* [Exercise requirements]
Pull every line holding the string "range" from the records below.
%%
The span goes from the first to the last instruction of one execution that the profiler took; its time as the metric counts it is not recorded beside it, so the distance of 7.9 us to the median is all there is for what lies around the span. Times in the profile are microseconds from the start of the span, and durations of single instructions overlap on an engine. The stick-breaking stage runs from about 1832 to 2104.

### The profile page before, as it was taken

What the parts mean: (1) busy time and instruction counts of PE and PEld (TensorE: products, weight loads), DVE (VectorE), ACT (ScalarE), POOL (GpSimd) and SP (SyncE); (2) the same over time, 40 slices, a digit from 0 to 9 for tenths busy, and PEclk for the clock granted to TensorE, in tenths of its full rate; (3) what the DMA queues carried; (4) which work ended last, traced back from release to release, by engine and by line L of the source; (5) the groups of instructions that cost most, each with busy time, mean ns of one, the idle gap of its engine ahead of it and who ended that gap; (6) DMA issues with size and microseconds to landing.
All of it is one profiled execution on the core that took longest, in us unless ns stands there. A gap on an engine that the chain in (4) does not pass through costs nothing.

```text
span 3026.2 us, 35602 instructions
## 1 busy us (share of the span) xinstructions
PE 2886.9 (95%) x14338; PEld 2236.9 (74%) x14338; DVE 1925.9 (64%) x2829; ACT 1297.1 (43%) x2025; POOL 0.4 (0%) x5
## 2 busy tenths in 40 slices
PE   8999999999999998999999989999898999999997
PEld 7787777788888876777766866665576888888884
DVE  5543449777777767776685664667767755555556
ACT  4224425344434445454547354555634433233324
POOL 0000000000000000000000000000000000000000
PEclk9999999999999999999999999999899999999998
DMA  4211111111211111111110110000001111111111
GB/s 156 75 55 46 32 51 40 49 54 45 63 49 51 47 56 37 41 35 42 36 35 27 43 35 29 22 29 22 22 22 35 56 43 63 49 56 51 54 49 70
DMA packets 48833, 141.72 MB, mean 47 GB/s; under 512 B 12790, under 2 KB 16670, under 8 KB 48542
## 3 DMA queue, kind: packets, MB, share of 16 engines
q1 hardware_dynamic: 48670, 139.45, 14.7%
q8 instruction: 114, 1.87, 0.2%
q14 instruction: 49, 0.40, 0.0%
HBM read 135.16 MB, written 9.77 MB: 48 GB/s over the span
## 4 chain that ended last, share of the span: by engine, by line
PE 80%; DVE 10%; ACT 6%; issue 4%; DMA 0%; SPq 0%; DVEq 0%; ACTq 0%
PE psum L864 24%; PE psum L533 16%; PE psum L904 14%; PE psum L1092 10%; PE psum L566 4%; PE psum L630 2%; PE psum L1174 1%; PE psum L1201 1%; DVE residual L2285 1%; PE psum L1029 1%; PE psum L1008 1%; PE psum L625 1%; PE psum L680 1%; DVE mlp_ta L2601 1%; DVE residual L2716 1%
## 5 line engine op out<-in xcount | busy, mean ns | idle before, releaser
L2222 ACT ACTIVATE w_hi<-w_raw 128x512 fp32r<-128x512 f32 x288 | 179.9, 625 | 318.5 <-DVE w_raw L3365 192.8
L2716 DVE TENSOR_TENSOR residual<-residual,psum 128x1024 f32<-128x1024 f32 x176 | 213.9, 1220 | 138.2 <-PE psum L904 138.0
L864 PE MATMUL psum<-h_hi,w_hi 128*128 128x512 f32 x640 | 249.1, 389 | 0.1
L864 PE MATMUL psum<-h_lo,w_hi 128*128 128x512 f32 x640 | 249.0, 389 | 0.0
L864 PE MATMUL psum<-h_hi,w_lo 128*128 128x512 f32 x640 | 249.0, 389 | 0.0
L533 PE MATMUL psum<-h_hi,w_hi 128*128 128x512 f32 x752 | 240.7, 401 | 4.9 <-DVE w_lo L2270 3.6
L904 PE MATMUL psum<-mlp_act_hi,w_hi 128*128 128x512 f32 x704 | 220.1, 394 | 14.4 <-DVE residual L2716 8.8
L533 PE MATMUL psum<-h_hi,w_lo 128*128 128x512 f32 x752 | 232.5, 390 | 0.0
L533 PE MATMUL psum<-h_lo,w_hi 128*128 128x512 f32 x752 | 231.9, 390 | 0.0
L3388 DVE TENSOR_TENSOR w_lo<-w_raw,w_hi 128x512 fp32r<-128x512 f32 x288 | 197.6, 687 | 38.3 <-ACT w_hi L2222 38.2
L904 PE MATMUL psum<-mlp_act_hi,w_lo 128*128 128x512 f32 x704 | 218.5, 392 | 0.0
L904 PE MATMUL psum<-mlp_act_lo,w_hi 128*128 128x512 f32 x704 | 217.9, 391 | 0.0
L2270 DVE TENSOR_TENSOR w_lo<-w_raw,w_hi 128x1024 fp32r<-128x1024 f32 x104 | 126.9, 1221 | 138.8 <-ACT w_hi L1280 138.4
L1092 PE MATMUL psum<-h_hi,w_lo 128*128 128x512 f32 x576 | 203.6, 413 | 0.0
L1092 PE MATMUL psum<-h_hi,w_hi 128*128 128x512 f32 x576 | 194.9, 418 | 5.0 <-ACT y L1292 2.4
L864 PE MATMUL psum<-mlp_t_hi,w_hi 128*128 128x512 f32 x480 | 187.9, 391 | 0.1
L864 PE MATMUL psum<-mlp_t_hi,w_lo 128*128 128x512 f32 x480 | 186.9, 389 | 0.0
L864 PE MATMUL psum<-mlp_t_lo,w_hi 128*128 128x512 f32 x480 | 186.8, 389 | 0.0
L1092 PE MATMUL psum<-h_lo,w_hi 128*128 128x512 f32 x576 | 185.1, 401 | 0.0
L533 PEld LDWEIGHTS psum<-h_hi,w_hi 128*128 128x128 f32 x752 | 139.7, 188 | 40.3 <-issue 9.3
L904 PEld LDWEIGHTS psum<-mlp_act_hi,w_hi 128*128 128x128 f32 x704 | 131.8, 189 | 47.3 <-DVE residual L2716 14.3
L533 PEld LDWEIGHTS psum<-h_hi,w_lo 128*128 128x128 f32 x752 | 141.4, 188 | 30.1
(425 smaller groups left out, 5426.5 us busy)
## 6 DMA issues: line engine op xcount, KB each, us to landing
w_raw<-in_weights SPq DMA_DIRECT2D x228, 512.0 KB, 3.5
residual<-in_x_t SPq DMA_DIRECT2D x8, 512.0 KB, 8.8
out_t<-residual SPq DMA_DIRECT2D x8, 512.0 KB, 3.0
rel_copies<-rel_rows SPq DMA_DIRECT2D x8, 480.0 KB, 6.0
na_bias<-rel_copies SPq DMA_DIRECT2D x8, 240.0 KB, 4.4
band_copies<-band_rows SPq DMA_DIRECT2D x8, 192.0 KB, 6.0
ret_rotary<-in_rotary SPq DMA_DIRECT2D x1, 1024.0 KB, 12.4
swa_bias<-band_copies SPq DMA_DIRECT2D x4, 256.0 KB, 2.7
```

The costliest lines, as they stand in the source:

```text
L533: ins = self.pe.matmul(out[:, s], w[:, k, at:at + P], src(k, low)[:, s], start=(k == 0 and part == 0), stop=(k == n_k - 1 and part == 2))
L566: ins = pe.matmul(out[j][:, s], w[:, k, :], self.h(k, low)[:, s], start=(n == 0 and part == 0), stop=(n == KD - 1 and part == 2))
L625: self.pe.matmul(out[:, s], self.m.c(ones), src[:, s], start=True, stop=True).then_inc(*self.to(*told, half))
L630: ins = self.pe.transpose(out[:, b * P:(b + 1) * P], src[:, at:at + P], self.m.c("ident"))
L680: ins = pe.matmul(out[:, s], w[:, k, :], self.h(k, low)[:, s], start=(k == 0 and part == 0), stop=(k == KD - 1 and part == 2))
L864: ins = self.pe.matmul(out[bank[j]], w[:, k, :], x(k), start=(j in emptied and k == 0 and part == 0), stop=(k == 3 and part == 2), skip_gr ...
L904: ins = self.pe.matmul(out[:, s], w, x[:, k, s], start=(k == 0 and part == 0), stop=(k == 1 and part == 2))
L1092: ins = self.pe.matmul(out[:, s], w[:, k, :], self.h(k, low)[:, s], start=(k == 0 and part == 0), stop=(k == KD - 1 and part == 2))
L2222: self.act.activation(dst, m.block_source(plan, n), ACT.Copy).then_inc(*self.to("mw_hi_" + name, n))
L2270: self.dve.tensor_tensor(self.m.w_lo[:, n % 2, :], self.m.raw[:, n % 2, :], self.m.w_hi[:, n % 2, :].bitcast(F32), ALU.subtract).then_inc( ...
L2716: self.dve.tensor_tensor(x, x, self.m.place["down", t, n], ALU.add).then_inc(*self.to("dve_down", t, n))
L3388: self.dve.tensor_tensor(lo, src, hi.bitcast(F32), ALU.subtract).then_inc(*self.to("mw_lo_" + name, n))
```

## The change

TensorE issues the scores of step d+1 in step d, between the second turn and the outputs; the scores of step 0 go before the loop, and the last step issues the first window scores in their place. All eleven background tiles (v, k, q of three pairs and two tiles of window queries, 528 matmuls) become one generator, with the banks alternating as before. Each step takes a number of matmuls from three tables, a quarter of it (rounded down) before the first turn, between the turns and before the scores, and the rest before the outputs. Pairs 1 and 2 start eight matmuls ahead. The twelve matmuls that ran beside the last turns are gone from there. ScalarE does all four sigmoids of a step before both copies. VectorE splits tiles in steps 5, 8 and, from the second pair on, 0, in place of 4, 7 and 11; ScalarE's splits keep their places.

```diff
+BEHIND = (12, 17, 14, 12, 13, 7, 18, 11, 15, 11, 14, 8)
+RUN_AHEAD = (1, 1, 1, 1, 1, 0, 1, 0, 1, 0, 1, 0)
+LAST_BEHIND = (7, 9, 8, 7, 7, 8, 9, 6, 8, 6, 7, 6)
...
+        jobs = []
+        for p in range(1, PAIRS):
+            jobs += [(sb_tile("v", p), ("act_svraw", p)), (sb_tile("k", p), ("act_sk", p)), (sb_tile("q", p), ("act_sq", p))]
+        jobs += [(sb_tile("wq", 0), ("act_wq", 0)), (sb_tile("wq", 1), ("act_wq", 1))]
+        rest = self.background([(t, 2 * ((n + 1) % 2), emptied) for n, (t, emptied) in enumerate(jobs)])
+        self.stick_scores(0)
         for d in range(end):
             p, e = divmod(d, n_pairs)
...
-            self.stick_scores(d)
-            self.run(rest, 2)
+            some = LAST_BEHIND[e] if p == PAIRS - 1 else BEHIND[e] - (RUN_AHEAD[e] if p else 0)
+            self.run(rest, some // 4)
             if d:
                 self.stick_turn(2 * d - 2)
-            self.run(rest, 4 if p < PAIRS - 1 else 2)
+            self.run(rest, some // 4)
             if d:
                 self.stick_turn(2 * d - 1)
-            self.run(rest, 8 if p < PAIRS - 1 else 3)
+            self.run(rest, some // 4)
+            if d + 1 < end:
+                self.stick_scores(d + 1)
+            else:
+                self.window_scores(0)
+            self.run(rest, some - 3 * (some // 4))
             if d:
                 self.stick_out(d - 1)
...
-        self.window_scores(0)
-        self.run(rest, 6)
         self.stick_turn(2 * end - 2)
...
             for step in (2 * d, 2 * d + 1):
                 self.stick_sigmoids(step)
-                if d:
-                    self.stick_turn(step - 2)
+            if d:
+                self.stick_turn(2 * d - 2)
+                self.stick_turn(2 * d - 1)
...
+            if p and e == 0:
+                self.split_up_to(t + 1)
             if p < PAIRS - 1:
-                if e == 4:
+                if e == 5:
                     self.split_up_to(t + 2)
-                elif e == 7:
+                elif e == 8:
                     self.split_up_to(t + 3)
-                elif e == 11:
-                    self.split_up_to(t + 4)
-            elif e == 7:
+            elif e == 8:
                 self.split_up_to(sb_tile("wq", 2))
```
%%
* [Answer]
+        for p in range(1, PAIRS):
         for d in range(end):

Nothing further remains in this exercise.